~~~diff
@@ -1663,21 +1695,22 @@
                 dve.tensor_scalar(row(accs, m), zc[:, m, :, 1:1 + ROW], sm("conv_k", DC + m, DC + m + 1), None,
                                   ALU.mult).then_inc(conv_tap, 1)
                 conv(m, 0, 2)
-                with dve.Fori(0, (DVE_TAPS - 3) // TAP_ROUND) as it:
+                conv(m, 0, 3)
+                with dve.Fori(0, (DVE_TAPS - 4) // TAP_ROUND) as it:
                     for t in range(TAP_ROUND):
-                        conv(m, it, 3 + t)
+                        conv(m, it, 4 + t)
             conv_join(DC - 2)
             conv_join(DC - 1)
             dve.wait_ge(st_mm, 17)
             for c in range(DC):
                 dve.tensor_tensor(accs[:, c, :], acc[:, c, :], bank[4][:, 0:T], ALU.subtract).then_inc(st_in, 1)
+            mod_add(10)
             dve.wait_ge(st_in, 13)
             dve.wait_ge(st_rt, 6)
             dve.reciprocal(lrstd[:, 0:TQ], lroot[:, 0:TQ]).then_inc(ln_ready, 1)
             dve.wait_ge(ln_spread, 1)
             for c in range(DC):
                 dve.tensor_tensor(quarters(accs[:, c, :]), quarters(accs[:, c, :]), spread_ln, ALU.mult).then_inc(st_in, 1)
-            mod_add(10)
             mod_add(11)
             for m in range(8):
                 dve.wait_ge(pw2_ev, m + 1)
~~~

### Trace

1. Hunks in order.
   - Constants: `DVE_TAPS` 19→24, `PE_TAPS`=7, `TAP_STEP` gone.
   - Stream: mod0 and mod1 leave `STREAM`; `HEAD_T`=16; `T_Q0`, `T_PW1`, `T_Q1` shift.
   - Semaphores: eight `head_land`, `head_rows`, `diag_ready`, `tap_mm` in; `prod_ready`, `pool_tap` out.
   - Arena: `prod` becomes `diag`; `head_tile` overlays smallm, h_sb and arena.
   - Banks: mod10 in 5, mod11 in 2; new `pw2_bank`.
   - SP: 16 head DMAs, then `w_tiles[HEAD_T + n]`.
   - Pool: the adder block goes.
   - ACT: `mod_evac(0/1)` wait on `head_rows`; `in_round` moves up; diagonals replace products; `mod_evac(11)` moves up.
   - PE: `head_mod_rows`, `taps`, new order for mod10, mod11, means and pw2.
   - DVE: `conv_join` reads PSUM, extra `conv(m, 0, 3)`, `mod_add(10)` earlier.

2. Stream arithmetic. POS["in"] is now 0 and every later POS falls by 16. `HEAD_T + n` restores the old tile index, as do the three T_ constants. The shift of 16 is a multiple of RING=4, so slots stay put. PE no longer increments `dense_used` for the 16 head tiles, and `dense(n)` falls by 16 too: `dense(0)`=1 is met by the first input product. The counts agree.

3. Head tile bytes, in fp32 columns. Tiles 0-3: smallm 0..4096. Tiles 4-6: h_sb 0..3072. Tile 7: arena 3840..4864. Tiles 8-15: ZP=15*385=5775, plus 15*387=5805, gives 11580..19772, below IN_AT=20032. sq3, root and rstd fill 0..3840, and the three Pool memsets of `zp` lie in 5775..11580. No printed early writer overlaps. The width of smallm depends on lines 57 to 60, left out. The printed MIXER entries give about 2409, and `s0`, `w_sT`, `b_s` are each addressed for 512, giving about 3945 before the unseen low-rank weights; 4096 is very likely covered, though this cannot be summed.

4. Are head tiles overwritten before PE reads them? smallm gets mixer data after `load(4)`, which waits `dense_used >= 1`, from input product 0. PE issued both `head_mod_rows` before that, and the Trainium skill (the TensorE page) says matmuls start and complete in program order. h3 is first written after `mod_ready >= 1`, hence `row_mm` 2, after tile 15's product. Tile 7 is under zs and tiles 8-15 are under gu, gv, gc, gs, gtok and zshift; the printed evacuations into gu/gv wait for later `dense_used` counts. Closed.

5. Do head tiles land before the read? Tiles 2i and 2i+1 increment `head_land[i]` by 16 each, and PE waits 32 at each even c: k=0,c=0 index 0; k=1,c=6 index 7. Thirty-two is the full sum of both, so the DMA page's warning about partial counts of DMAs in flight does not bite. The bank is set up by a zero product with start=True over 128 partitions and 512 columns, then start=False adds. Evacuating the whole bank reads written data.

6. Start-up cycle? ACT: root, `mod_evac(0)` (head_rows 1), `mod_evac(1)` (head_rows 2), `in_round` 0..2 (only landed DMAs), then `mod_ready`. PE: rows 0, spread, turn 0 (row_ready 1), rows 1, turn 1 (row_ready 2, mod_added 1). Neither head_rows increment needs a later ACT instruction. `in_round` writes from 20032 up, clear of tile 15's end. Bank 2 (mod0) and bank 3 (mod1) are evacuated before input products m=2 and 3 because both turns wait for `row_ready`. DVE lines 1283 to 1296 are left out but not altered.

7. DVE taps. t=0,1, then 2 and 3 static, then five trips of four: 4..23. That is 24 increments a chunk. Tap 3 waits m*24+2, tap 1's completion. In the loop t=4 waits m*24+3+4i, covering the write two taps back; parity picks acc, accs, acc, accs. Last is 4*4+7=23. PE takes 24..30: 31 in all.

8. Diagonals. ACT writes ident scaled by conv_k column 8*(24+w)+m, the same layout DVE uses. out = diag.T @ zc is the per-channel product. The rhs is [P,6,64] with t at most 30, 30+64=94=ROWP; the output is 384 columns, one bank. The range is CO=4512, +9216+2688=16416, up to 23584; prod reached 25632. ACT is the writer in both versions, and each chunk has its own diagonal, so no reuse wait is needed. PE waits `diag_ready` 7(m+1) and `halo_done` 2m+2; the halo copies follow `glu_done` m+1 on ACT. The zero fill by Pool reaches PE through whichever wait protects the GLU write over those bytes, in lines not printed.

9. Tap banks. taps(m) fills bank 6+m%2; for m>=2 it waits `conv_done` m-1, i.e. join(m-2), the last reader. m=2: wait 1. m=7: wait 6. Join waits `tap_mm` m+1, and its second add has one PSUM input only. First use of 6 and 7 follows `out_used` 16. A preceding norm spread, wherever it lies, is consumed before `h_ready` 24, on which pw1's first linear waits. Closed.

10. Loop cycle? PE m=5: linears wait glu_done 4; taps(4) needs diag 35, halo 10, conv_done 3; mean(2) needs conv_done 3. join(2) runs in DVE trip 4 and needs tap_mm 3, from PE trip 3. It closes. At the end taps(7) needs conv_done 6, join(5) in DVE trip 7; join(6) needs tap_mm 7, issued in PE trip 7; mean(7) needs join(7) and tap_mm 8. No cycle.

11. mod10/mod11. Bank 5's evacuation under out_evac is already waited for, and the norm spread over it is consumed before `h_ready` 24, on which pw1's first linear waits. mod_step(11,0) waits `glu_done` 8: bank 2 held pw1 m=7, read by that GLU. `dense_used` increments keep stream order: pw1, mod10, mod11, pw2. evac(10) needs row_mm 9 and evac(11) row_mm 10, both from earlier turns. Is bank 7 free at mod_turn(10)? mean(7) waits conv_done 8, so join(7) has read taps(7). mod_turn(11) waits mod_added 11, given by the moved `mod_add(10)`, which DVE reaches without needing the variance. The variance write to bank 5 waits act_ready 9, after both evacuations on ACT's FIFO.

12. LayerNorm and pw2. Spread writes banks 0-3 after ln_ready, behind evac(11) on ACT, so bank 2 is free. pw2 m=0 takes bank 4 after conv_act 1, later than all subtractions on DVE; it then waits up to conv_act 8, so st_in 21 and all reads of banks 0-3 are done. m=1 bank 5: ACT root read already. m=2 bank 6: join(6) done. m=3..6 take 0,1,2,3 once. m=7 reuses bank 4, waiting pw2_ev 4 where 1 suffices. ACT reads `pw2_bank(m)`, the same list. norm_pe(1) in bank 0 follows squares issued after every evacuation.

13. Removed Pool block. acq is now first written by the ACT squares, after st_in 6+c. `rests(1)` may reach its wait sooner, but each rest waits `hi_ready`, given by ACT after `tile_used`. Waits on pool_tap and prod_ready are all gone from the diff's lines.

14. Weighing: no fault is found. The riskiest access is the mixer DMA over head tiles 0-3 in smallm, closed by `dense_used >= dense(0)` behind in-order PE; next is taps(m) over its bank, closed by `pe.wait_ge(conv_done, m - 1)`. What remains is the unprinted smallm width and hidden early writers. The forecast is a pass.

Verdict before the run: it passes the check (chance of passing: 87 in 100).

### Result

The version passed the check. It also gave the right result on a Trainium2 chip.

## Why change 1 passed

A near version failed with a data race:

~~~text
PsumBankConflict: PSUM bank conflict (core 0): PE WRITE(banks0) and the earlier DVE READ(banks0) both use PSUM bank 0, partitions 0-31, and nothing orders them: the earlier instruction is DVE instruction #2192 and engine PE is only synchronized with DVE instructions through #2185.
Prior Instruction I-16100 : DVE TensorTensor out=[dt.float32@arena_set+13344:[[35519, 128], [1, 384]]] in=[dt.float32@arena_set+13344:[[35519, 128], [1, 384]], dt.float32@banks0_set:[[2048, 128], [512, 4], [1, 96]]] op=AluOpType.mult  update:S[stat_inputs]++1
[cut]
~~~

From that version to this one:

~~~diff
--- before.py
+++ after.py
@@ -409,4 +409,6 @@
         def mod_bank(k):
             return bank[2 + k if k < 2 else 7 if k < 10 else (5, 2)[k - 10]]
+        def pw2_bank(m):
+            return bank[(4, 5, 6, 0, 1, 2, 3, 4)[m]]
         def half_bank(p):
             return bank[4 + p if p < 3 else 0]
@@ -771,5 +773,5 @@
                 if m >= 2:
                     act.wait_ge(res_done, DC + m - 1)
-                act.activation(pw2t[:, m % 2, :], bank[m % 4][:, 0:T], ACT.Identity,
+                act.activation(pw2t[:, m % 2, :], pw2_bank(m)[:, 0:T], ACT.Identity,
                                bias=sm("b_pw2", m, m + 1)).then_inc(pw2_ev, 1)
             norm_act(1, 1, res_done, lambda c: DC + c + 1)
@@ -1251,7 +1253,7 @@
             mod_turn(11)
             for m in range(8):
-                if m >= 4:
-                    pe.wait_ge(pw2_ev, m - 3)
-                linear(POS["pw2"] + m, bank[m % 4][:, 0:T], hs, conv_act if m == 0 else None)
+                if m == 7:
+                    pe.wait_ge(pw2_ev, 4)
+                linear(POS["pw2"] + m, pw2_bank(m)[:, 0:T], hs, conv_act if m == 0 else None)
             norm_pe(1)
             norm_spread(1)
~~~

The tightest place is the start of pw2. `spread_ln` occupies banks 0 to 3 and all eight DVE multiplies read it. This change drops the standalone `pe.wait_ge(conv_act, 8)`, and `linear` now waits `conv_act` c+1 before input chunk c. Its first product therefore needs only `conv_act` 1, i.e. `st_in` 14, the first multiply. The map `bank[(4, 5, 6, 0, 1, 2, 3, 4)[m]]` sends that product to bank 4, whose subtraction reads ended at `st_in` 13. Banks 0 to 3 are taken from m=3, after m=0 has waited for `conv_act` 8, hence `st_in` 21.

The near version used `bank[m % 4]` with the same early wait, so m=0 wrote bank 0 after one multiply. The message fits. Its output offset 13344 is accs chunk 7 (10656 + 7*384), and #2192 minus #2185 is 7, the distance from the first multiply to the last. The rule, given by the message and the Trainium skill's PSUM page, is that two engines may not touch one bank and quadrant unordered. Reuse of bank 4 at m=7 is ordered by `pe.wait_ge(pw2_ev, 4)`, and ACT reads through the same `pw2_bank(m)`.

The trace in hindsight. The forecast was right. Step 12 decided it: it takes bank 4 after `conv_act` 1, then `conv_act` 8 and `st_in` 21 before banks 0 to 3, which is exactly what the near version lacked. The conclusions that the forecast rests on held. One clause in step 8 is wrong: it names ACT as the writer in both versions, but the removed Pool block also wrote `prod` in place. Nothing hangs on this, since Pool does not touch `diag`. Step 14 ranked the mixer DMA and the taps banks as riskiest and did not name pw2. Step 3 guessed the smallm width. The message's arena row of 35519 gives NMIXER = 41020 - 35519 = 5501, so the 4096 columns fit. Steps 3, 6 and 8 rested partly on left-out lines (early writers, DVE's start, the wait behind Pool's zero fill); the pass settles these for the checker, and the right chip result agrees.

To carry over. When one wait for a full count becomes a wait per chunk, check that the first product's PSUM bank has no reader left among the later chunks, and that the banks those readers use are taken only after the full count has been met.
########
> [ACTION ITEM] Among the entries above, copy exactly only the lines starting with the one containing "- Stream: mod0" and going through the one containing "3. Head tile", both ends included.

> [SOLUTION]
   - Stream: mod0 and mod1 leave `STREAM`; `HEAD_T`=16; `T_Q0`, `T_PW1`, `T_Q1` shift.
   - Semaphores: eight `head_land`, `head_rows`, `diag_ready`, `tap_mm` in; `prod_ready`, `pool_tap` out.
   - Arena: `prod` becomes `diag`; `head_tile` overlays smallm, h_sb and arena.
   - Banks: mod10 in 5, mod11 in 2; new `pw2_bank`.
   - SP: 16 head DMAs, then `w_tiles[HEAD_T + n]`.
   - Pool: the adder block goes.
   - ACT: `mod_evac(0/1)` wait on `head_rows`; `in_round` moves up; diagonals replace products; `mod_evac(11)` moves up.
   - PE: `head_mod_rows`, `taps`, new order for mod10, mod11, means and pw2.
   - DVE: `conv_join` reads PSUM, extra `conv(m, 0, 3)`, `mod_add(10)` earlier.

2. Stream arithmetic. POS["in"] is now 0 and every later POS falls by 16. `HEAD_T + n` restores the old tile index, as do the three T_ constants. The shift of 16 is a multiple of RING=4, so slots stay put. PE no longer increments `dense_used` for the 16 head tiles, and `dense(n)` falls by 16 too: `dense(0)`=1 is met by the first input product. The counts agree.

3. Head tile bytes, in fp32 columns. Tiles 0-3: smallm 0..4096. Tiles 4-6: h_sb 0..3072. Tile 7: arena 3840..4864. Tiles 8-15: ZP=15*385=5775, plus 15*387=5805, gives 11580..19772, below IN_AT=20032. sq3, root and rstd fill 0..3840, and the three Pool memsets of `zp` lie in 5775..11580. No printed early writer overlaps. The width of smallm depends on lines 57 to 60, left out. The printed MIXER entries give about 2409, and `s0`, `w_sT`, `b_s` are each addressed for 512, giving about 3945 before the unseen low-rank weights; 4096 is very likely covered, though this cannot be summed.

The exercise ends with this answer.